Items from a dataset
+ + + + + + +
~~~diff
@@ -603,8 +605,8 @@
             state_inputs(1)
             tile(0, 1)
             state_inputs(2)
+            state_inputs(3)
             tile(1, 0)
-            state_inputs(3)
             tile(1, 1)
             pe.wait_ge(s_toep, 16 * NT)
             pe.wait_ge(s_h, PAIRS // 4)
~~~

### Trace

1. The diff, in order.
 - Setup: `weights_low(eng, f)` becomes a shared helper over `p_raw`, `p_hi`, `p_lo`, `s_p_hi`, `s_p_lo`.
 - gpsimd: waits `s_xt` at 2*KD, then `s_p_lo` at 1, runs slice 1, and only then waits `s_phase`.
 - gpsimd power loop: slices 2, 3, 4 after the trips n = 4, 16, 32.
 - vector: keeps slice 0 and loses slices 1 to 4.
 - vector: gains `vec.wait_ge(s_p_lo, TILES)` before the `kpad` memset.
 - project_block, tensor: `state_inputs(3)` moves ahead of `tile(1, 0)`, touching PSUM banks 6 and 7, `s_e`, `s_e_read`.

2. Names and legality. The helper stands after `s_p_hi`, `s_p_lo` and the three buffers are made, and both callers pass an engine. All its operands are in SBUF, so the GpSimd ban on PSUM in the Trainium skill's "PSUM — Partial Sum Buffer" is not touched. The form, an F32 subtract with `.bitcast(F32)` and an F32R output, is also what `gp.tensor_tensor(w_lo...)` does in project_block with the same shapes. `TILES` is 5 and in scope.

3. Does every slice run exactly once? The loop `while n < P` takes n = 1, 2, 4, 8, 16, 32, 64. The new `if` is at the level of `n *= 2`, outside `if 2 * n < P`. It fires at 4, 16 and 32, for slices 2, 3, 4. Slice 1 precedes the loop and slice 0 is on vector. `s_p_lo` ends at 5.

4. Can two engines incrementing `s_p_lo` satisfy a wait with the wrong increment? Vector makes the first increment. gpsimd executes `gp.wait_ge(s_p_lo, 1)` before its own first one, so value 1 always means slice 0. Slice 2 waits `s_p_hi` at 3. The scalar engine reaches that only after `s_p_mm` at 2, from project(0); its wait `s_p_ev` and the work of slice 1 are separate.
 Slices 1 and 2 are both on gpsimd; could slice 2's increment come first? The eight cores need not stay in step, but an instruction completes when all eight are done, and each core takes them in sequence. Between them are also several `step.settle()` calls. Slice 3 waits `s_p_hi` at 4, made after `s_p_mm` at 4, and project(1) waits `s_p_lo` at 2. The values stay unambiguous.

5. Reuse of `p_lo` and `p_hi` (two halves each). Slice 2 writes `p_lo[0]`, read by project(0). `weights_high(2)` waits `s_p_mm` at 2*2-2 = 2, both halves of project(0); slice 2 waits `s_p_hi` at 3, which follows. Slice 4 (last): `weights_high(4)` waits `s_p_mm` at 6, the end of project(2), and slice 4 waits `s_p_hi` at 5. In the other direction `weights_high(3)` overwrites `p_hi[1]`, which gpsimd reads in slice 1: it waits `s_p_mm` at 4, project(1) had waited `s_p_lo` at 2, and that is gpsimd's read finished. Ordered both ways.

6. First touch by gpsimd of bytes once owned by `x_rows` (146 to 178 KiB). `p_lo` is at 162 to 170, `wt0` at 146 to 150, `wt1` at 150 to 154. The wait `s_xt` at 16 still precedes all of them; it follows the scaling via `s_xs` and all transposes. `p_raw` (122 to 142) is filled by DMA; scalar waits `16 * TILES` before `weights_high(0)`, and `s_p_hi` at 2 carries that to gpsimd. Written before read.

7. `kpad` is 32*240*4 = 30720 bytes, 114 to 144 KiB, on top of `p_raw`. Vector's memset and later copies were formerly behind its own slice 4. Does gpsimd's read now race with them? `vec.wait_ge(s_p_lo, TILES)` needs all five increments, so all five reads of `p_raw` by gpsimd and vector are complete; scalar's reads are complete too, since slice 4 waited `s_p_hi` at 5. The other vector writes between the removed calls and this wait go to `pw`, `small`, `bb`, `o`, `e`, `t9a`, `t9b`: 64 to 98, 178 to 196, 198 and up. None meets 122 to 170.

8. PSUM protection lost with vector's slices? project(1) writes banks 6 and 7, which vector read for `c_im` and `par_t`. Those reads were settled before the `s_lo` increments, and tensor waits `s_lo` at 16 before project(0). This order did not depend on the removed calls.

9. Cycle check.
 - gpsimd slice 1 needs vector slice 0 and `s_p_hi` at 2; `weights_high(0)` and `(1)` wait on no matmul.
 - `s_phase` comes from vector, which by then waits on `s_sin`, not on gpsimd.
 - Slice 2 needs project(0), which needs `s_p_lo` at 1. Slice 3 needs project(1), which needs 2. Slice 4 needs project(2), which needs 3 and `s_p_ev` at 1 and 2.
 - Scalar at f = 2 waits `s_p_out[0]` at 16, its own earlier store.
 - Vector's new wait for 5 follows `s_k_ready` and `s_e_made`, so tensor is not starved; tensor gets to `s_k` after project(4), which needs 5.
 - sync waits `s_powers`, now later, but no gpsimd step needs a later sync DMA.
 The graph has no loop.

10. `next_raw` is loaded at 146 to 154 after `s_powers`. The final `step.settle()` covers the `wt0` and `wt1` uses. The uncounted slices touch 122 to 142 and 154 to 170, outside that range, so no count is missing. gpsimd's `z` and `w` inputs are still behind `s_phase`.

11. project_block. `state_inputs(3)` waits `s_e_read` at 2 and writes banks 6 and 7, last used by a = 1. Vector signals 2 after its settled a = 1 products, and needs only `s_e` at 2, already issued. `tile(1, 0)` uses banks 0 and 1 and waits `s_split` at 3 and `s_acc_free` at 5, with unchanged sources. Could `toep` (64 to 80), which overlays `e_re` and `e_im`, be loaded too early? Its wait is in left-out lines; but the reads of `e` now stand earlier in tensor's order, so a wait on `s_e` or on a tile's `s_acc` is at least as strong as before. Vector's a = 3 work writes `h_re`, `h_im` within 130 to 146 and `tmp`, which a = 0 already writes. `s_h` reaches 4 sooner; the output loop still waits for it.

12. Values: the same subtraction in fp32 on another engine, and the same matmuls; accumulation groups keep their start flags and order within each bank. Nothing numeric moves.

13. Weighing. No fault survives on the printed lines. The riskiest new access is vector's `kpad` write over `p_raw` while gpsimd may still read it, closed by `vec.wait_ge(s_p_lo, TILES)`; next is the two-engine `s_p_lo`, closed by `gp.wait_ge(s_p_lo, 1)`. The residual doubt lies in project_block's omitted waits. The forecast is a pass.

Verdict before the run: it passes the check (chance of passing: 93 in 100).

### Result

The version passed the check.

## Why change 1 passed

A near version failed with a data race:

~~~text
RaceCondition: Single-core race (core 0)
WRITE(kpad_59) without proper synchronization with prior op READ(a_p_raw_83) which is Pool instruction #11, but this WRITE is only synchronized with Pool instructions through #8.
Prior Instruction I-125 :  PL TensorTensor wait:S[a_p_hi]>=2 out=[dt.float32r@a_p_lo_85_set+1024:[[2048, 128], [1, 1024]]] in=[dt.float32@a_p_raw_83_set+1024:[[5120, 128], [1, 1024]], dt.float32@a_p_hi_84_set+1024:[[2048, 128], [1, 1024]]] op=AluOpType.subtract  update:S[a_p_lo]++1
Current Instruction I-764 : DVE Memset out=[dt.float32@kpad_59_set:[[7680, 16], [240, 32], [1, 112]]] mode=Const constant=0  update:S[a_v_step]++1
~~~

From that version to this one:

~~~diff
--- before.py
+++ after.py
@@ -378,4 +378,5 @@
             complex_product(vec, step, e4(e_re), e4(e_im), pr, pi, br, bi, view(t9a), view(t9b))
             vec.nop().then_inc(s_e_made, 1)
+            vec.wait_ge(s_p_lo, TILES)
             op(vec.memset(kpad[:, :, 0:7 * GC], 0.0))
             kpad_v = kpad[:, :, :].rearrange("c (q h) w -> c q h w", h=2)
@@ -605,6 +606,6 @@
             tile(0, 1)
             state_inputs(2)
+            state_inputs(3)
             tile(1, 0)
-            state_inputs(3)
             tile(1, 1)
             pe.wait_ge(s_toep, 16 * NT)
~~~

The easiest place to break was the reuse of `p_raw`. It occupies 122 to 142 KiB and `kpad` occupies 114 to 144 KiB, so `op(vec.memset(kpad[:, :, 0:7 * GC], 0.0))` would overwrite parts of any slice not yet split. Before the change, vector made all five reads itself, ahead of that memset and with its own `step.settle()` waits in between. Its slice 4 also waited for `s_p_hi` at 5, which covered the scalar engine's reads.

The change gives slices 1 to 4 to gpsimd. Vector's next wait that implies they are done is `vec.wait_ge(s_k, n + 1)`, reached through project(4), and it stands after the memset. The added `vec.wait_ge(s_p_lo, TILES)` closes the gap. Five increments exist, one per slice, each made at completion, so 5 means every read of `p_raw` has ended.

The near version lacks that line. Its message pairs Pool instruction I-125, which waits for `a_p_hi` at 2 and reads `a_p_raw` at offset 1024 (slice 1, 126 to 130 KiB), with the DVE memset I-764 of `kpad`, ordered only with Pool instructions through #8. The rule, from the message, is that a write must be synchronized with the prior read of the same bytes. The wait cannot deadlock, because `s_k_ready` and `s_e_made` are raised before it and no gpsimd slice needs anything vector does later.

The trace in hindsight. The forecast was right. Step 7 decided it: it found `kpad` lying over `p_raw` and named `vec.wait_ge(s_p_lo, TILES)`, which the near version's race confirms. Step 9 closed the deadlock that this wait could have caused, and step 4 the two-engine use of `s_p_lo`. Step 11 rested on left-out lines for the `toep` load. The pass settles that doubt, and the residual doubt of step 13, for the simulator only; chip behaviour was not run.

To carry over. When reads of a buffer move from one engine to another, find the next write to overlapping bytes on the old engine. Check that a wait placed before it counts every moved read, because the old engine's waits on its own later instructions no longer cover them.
+ + + + + + +
● **Exercise details**: Using the entries above, give back exactly the line containing "- Vector's new", the line containing "The graph has no loop.", and every line between them, and nothing else.

● **Solved problem**:
 - Vector's new wait for 5 follows `s_k_ready` and `s_e_made`, so tensor is not starved; tensor gets to `s_k` after project(4), which needs 5.
 - sync waits `s_powers`, now later, but no gpsimd step needs a later sync DMA.
 The graph has no loop.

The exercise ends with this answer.